# DATASET EXTRACT:
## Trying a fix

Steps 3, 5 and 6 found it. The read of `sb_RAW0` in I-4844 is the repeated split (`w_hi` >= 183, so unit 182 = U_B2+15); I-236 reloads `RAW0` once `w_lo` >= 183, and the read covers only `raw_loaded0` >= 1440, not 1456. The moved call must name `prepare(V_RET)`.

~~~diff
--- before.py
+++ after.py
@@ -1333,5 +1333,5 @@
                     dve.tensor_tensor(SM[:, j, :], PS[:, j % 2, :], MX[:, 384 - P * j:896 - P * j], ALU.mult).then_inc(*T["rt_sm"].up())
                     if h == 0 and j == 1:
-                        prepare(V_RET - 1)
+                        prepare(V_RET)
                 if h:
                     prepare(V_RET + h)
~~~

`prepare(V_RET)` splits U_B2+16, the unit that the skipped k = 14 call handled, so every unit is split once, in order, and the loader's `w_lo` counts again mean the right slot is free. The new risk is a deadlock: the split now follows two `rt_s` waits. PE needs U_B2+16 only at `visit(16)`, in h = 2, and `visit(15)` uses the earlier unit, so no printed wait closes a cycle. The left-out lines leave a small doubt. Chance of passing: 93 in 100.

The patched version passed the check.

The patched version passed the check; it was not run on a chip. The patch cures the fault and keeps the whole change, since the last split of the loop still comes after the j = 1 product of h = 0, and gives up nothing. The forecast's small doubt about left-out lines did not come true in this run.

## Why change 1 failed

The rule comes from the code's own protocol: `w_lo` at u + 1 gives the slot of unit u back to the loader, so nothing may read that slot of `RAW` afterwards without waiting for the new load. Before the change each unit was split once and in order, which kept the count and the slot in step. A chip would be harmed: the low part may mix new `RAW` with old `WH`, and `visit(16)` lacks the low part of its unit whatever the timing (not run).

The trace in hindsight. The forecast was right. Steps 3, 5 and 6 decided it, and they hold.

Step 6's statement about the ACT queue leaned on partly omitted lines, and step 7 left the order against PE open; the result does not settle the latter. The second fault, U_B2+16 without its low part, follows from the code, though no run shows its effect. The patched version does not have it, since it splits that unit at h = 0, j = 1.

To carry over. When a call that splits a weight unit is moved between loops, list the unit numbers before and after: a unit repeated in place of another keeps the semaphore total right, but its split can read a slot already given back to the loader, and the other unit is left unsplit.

# EXERCISE GOAL:
Every line above in which the word "gives" occurs is to be copied.

# SOLUTION:
The patched version passed the check; it was not run on a chip. The patch cures the fault and keeps the whole change, since the last split of the loop still comes after the j = 1 product of h = 0, and gives up nothing. The forecast's small doubt about left-out lines did not come true in this run.
The rule comes from the code's own protocol: `w_lo` at u + 1 gives the slot of unit u back to the loader, so nothing may read that slot of `RAW` afterwards without waiting for the new load. Before the change each unit was split once and in order, which kept the count and the slot in step. A chip would be harmed: the low part may mix new `RAW` with old `WH`, and `visit(16)` lacks the low part of its unit whatever the timing (not run).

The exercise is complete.